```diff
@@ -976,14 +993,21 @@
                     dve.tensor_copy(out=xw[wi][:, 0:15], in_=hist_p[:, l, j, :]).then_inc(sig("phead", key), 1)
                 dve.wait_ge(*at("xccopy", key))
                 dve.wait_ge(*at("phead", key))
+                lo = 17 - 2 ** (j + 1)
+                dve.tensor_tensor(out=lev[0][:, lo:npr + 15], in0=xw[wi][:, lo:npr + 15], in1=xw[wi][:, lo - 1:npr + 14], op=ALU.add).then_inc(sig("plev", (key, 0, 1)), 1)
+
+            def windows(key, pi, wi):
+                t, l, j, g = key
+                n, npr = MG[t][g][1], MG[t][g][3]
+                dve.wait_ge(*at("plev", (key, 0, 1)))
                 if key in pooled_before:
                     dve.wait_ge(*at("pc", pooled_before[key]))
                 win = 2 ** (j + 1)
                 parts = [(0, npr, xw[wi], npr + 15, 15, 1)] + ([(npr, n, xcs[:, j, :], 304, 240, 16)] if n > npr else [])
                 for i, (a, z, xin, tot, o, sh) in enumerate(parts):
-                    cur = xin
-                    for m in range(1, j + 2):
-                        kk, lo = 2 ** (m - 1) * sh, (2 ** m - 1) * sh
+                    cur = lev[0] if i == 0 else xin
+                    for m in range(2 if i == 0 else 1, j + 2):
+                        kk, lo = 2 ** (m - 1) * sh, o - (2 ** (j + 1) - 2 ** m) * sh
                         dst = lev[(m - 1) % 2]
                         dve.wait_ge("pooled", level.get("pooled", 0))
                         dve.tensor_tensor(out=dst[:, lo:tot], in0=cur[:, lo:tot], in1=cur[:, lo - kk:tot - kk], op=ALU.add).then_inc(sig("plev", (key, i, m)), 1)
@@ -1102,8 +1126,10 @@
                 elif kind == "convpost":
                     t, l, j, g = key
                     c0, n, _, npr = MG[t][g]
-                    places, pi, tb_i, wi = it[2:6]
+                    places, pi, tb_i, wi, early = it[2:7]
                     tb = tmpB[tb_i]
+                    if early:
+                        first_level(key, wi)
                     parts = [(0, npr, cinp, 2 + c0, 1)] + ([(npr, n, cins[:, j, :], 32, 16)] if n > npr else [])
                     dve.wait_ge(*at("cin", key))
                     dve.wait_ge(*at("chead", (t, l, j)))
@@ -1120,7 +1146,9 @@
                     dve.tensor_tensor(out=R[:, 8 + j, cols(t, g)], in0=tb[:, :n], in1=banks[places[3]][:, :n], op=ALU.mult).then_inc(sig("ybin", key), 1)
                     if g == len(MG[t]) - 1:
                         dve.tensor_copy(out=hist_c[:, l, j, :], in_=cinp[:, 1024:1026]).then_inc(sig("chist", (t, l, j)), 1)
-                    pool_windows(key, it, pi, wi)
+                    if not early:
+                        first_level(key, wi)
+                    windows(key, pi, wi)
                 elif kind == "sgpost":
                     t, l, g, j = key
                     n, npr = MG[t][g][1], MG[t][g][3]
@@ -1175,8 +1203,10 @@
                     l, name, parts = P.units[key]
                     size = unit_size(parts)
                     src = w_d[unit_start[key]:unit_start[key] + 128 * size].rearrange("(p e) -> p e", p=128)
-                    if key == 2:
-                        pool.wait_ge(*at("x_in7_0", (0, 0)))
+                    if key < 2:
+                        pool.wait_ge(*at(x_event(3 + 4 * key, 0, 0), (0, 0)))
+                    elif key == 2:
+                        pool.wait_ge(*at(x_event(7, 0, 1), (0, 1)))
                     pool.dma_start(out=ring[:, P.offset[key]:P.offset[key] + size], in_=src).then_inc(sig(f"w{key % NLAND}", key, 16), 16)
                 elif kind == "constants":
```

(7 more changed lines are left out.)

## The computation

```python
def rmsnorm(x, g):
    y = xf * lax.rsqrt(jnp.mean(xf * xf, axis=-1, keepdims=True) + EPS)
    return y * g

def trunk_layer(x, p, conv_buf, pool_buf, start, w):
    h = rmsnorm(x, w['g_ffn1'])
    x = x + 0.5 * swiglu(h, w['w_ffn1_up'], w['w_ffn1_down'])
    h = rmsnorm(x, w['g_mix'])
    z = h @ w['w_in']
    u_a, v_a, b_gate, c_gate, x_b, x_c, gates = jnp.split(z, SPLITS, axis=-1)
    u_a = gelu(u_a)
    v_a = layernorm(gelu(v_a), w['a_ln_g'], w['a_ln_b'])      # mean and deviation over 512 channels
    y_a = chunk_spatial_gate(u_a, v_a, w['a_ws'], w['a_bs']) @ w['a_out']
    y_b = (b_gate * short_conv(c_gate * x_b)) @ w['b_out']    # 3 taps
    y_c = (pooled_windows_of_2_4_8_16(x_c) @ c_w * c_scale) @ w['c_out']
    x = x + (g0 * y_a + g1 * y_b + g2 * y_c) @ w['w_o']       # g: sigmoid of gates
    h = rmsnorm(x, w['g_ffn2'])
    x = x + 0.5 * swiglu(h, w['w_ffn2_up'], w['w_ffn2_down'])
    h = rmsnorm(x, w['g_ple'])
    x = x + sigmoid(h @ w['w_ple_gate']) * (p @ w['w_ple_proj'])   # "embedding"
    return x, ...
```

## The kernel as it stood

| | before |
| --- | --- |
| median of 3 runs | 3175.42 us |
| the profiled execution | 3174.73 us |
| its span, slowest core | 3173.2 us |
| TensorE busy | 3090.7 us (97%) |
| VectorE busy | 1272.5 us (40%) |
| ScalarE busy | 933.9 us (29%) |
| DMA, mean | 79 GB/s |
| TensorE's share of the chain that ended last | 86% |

┄┄┄┄┄┄┄┄┄┄

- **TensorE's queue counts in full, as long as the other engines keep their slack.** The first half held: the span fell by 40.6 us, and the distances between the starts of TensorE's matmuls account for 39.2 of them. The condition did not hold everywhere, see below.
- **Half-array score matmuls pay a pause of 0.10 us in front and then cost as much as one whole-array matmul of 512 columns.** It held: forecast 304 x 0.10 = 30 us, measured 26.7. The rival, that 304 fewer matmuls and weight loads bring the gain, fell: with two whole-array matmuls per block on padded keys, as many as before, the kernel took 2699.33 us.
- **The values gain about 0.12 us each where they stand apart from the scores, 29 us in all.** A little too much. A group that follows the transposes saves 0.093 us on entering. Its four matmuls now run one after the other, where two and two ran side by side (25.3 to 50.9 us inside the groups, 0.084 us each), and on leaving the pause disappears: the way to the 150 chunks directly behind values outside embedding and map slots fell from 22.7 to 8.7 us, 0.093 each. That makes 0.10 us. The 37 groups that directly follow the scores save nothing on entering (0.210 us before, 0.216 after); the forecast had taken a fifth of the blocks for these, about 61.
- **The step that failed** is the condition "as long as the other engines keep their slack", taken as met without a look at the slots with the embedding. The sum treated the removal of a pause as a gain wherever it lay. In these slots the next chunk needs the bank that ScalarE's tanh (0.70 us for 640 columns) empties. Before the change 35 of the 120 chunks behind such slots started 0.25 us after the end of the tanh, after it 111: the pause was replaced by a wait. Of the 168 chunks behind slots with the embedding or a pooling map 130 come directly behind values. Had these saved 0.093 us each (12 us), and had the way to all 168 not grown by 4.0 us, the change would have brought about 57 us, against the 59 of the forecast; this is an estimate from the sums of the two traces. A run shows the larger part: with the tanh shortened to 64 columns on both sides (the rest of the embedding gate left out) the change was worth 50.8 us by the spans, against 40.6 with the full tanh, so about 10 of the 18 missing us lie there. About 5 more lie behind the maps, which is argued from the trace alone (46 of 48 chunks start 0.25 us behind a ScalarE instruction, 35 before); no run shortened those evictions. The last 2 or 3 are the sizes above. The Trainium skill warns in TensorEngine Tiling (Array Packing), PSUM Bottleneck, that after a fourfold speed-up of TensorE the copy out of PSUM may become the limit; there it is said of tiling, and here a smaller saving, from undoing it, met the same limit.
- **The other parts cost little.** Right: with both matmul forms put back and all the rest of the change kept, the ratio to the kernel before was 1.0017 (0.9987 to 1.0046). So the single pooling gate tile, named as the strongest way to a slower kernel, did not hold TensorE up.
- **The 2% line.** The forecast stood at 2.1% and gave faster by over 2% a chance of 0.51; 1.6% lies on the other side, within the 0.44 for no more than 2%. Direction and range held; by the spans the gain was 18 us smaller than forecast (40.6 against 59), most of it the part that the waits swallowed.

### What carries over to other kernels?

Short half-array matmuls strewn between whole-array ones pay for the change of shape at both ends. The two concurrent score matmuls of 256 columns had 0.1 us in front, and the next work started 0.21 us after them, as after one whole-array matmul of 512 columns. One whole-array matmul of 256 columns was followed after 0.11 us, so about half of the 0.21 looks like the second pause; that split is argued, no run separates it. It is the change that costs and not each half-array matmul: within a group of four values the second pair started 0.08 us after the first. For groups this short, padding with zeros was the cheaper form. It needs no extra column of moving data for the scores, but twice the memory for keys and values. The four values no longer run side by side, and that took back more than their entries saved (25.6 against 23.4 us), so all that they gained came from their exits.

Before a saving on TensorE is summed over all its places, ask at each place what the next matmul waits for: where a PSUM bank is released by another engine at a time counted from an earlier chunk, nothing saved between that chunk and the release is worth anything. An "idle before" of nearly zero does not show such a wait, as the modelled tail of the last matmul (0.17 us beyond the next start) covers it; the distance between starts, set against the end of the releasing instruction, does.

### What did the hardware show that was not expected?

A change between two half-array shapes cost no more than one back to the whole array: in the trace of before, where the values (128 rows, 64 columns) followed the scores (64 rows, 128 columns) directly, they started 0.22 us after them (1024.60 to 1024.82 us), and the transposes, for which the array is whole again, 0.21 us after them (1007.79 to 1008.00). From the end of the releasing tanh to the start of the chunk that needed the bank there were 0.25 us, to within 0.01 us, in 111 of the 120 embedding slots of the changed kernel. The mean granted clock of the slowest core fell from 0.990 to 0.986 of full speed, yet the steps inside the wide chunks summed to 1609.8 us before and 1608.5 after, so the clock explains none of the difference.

┄┄┄┄┄┄┄┄┄┄

Task statement: Determine how many of the lines above hold the word "sigmoid", and output that number by itself.

Answer area: 2